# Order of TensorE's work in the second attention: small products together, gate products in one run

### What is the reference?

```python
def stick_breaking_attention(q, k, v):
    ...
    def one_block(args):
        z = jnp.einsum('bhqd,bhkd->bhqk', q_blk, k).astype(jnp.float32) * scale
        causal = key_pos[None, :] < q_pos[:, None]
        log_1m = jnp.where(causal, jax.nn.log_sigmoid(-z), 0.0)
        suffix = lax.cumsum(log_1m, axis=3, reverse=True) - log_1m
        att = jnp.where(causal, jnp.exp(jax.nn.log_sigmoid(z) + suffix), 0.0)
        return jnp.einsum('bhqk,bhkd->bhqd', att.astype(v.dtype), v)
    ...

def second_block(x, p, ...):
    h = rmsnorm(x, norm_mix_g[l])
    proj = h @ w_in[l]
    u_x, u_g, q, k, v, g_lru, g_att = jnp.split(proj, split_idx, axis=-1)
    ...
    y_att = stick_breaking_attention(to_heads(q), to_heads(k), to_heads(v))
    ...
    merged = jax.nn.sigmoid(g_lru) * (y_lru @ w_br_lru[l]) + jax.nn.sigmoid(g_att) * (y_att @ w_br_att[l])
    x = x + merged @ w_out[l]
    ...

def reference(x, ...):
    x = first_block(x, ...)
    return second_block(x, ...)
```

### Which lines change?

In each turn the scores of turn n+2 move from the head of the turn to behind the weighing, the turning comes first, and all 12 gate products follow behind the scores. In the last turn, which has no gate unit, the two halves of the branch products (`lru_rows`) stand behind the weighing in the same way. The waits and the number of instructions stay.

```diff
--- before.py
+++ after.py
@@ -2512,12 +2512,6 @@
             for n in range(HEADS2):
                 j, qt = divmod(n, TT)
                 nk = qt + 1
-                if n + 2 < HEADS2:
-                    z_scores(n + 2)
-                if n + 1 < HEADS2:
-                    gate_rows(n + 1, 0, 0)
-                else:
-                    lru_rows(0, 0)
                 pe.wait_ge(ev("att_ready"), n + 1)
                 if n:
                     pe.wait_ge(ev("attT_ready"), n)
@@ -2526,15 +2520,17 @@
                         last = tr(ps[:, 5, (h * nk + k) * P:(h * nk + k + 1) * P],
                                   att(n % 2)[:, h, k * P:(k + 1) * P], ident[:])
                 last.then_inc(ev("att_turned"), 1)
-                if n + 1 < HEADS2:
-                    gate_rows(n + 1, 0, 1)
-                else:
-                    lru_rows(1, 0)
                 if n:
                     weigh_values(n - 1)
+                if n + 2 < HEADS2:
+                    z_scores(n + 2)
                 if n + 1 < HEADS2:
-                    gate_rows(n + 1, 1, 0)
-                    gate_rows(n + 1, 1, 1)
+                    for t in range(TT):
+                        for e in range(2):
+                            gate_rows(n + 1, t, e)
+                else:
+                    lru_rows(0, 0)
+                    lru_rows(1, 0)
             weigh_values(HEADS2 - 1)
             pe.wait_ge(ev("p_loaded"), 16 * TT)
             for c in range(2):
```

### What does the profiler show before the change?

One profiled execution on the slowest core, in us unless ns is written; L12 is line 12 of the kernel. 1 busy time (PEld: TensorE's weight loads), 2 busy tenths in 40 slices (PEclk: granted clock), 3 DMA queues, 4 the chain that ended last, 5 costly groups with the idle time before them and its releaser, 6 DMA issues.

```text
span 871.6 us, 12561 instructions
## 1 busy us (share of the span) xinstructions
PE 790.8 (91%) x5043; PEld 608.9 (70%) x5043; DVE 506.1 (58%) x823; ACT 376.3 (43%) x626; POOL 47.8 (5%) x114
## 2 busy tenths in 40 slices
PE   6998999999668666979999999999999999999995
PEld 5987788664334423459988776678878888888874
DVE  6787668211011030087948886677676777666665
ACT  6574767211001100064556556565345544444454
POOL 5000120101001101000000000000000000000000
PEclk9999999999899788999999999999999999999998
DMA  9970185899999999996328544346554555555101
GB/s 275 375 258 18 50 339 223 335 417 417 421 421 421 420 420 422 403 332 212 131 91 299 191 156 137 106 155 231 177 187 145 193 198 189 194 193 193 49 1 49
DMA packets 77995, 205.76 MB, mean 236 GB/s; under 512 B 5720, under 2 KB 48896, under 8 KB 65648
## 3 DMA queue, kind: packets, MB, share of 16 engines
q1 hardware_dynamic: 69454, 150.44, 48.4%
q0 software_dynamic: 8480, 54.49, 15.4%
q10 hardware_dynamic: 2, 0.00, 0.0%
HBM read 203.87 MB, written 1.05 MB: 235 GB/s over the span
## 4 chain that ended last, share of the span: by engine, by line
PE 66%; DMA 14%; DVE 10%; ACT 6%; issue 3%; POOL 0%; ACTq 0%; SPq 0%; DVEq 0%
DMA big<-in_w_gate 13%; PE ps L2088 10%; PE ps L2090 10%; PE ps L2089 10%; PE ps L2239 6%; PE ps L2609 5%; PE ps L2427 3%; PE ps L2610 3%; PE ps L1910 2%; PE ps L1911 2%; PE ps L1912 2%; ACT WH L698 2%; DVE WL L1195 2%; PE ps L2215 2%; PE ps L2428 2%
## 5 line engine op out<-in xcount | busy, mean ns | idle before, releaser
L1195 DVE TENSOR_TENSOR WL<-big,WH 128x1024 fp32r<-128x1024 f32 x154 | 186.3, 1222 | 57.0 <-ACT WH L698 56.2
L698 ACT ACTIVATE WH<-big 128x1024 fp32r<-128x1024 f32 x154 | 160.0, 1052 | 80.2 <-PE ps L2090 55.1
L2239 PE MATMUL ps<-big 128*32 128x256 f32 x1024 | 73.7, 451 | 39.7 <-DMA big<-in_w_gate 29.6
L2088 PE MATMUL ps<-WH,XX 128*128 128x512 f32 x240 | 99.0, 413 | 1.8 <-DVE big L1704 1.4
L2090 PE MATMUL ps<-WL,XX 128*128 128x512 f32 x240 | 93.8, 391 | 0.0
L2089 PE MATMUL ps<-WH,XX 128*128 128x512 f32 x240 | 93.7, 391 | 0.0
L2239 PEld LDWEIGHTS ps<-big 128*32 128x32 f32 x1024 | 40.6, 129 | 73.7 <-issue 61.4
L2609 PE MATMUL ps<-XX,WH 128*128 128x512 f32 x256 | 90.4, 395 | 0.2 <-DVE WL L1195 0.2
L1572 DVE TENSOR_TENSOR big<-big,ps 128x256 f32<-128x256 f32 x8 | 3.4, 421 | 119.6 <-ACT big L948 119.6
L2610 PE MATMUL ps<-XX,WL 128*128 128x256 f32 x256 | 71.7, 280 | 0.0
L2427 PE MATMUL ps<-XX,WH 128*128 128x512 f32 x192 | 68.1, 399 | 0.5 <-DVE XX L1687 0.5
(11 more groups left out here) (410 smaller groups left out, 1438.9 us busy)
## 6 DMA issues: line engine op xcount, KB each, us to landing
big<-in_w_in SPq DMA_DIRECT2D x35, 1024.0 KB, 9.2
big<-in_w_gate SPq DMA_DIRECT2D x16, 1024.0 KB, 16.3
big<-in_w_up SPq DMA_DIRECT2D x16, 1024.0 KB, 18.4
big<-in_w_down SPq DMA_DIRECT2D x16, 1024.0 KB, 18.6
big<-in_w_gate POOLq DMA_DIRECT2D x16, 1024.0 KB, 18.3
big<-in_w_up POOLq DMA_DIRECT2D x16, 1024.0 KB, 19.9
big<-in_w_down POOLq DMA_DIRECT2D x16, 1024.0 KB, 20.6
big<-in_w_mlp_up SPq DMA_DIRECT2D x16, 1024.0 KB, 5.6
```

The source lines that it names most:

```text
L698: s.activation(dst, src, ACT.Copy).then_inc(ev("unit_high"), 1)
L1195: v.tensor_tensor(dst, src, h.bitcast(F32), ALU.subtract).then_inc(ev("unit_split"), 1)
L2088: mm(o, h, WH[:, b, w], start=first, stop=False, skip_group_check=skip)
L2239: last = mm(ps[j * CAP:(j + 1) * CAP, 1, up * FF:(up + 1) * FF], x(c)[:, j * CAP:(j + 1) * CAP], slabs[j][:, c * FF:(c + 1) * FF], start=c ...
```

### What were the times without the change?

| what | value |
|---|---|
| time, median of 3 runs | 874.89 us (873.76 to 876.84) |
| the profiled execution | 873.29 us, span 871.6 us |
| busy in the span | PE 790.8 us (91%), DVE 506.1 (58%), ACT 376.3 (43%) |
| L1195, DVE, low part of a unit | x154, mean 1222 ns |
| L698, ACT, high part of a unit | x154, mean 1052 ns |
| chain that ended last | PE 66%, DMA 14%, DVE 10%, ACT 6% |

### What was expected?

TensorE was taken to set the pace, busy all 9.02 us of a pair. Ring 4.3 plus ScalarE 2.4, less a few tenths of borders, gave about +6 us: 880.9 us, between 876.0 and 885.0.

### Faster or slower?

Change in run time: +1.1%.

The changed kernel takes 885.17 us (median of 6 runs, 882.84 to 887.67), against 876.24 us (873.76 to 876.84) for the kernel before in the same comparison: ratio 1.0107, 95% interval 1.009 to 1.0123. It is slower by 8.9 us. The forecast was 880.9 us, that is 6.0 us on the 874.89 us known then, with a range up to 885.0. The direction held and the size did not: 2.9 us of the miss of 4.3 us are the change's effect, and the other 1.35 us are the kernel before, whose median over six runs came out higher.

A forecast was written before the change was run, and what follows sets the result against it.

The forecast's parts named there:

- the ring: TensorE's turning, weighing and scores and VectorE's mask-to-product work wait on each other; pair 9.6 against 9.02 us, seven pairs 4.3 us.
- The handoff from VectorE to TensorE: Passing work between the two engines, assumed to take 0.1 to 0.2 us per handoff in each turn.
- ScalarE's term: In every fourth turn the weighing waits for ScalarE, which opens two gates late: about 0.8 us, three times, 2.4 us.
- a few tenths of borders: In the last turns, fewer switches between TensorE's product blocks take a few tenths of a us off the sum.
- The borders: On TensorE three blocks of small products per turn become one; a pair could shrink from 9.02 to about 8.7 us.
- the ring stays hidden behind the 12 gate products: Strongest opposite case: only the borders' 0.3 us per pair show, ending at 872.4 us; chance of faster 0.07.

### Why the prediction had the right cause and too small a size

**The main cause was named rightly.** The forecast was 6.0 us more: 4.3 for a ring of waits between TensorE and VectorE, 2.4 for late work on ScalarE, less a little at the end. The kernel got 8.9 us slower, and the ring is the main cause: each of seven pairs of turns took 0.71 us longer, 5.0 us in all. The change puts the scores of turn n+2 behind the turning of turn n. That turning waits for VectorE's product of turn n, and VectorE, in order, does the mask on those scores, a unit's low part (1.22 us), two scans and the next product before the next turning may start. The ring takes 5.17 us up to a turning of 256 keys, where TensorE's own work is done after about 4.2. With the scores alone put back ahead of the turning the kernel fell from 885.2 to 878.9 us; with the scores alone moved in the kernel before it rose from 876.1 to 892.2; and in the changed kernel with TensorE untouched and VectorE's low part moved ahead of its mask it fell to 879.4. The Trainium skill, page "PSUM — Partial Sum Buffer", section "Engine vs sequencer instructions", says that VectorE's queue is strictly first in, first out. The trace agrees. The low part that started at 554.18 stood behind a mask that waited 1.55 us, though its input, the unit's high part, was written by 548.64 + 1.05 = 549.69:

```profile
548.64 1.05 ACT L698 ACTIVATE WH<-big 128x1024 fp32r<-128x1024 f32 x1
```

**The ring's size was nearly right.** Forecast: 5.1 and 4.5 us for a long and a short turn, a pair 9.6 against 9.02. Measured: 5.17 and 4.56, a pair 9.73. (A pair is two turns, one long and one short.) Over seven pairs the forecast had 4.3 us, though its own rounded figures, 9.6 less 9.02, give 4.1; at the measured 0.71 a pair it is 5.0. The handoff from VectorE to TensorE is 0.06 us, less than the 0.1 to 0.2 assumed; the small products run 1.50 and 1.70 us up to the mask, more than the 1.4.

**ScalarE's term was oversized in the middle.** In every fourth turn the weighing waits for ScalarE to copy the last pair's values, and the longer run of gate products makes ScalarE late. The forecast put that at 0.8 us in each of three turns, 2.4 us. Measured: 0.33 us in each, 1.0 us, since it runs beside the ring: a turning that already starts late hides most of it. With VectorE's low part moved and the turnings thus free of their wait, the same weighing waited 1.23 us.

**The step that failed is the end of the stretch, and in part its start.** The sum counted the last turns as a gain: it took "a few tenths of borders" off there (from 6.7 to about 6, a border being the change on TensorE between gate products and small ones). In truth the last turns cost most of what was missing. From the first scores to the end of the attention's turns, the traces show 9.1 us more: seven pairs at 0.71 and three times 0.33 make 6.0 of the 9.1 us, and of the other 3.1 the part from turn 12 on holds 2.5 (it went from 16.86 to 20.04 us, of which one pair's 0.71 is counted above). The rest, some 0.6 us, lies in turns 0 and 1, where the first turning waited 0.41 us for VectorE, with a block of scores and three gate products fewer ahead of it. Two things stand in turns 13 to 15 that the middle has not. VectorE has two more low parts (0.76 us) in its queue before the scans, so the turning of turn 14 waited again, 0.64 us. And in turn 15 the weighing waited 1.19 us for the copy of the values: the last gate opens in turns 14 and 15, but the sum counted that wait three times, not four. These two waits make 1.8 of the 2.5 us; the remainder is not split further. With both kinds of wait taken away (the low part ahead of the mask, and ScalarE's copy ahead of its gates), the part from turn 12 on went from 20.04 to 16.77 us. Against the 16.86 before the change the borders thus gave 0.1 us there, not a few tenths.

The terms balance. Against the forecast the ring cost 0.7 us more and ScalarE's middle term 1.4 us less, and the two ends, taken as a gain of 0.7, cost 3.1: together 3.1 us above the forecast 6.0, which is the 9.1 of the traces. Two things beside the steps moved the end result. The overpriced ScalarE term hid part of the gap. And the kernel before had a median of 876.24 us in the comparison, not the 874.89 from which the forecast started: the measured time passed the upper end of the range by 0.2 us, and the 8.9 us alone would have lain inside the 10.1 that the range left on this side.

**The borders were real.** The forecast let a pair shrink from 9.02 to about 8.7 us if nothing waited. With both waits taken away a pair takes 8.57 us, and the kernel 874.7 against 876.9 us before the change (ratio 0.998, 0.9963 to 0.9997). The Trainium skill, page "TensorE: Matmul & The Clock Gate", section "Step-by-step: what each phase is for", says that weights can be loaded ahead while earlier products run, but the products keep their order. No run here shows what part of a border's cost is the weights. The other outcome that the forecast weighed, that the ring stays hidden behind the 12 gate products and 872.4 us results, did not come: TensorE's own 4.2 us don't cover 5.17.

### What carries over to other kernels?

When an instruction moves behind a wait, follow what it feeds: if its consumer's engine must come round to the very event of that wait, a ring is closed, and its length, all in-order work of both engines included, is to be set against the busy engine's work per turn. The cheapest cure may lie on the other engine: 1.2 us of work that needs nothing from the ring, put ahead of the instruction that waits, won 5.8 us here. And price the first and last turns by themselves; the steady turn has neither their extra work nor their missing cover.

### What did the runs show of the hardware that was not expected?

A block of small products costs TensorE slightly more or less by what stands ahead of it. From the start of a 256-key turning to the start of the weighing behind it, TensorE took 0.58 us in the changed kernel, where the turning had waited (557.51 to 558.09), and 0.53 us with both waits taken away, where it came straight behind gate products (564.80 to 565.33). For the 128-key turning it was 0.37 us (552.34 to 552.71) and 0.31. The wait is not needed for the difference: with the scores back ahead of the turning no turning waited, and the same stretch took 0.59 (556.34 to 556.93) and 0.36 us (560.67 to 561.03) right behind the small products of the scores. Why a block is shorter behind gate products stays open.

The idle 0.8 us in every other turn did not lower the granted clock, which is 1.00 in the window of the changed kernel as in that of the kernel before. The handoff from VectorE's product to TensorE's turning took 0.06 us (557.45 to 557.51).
########################################
> _EXERCISE_
Lines with "span": copy every one of them from the listing above.

> _RESPONSE AREA_
span 871.6 us, 12561 instructions
## 1 busy us (share of the span) xinstructions
HBM read 203.87 MB, written 1.05 MB: 235 GB/s over the span
## 4 chain that ended last, share of the span: by engine, by line
| the profiled execution | 873.29 us, span 871.6 us |
| busy in the span | PE 790.8 us (91%), DVE 506.1 (58%), ACT 376.3 (43%) |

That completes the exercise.